Start of MATERIAL TO PROCESS

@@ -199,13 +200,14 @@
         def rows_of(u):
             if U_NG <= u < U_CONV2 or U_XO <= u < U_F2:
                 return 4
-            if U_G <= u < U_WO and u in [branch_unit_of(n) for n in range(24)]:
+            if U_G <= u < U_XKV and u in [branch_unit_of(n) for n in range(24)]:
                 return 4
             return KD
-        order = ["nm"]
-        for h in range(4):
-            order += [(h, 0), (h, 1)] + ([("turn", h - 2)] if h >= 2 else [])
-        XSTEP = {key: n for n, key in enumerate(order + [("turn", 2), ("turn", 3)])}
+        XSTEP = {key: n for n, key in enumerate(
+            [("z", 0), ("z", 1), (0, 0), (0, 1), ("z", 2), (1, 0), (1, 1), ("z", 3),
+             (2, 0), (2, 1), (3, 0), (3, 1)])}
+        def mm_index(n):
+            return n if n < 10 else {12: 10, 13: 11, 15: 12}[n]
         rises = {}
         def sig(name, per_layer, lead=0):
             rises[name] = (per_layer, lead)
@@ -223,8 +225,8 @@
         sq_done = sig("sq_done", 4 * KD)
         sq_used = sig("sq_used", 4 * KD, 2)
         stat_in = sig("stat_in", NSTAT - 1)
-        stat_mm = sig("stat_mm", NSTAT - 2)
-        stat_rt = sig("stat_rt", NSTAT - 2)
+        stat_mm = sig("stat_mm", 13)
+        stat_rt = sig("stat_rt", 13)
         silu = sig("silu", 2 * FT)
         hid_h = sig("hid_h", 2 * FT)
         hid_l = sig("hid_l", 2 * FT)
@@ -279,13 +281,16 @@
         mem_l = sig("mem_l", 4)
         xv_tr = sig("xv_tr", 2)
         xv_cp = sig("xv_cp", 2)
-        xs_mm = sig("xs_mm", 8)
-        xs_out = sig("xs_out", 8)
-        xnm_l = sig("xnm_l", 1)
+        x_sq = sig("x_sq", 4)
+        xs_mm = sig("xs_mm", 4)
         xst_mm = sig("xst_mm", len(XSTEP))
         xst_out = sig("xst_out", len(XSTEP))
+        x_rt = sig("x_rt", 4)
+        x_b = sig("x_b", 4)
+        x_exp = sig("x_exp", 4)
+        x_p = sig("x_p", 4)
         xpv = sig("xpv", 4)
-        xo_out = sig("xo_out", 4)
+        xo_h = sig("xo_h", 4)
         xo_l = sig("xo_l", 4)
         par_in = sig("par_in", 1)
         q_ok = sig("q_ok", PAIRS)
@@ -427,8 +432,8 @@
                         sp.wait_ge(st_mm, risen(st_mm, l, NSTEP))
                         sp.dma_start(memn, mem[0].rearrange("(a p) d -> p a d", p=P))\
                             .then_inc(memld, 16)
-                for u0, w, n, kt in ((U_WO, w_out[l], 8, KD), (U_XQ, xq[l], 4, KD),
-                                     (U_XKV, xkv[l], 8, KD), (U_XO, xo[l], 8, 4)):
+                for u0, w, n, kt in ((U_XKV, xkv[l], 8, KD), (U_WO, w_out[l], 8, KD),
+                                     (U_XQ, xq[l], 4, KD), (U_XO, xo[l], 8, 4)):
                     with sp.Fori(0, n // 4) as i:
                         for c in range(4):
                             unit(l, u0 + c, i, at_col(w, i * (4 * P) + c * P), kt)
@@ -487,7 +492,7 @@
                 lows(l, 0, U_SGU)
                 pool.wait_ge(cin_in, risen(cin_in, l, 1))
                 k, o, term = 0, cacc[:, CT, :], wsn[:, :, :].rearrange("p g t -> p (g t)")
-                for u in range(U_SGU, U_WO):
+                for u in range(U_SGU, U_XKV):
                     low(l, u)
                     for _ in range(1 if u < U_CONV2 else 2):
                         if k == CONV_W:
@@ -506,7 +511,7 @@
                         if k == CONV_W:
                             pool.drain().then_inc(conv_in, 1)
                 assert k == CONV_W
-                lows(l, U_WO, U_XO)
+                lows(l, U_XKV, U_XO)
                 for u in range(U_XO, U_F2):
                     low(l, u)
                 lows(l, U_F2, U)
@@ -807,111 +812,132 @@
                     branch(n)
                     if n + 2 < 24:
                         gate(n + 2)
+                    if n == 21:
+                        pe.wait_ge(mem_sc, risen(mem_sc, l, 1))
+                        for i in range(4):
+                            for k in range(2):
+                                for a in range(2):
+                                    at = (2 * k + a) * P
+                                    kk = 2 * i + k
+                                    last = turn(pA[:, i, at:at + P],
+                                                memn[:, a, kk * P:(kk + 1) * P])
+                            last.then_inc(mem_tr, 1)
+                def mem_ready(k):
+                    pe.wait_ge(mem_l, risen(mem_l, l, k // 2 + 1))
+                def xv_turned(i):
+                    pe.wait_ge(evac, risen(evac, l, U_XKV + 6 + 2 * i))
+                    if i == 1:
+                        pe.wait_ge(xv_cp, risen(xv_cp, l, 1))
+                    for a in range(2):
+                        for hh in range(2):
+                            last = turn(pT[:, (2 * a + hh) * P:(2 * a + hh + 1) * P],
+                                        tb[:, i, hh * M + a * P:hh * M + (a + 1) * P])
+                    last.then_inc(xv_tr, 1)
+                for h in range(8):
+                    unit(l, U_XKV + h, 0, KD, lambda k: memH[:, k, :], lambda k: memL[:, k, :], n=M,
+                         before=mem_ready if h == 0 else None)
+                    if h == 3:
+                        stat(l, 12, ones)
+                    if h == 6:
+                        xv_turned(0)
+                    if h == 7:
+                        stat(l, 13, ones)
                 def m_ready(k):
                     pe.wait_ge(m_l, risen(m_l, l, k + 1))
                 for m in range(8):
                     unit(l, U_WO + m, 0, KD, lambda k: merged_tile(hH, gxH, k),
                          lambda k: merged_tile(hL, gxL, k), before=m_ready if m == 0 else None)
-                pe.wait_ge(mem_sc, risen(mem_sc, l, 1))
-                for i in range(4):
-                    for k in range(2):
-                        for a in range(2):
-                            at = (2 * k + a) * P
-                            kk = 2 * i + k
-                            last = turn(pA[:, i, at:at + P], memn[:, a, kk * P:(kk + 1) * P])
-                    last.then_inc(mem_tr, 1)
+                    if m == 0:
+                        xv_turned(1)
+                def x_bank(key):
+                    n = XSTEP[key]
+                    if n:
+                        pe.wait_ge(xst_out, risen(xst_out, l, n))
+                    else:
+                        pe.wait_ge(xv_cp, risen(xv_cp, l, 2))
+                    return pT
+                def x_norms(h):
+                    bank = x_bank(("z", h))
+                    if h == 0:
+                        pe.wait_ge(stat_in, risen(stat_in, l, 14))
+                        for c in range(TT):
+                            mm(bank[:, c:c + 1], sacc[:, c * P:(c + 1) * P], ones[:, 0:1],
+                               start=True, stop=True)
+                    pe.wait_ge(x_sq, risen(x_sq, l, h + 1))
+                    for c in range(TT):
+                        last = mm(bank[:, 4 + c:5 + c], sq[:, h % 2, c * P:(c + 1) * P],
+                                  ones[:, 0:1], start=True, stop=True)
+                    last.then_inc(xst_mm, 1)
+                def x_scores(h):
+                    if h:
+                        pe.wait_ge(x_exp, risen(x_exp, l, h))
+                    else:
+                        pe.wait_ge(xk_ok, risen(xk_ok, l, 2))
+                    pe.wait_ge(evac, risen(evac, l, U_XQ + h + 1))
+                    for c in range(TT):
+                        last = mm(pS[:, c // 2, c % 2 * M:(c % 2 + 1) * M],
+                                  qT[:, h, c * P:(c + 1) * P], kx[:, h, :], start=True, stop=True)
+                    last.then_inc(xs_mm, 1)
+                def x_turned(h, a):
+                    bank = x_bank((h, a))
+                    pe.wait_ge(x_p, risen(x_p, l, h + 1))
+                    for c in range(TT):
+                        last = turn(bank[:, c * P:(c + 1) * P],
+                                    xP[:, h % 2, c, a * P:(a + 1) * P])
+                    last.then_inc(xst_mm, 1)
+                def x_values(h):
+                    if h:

End of MATERIAL TO PROCESS

Using the records above, write out exactly the lines between the one holding "P], memn[:, a, kk" and the one holding "risen(xk_ok, l, 2))", inclusive; leave everything else out.

▶ _SOLUTION TO THIS TASK_
-                            last = turn(pA[:, i, at:at + P], memn[:, a, kk * P:(kk + 1) * P])
-                    last.then_inc(mem_tr, 1)
+                    if m == 0:
+                        xv_turned(1)
+                def x_bank(key):
+                    n = XSTEP[key]
+                    if n:
+                        pe.wait_ge(xst_out, risen(xst_out, l, n))
+                    else:
+                        pe.wait_ge(xv_cp, risen(xv_cp, l, 2))
+                    return pT
+                def x_norms(h):
+                    bank = x_bank(("z", h))
+                    if h == 0:
+                        pe.wait_ge(stat_in, risen(stat_in, l, 14))
+                        for c in range(TT):
+                            mm(bank[:, c:c + 1], sacc[:, c * P:(c + 1) * P], ones[:, 0:1],
+                               start=True, stop=True)
+                    pe.wait_ge(x_sq, risen(x_sq, l, h + 1))
+                    for c in range(TT):
+                        last = mm(bank[:, 4 + c:5 + c], sq[:, h % 2, c * P:(c + 1) * P],
+                                  ones[:, 0:1], start=True, stop=True)
+                    last.then_inc(xst_mm, 1)
+                def x_scores(h):
+                    if h:
+                        pe.wait_ge(x_exp, risen(x_exp, l, h))
+                    else:
+                        pe.wait_ge(xk_ok, risen(xk_ok, l, 2))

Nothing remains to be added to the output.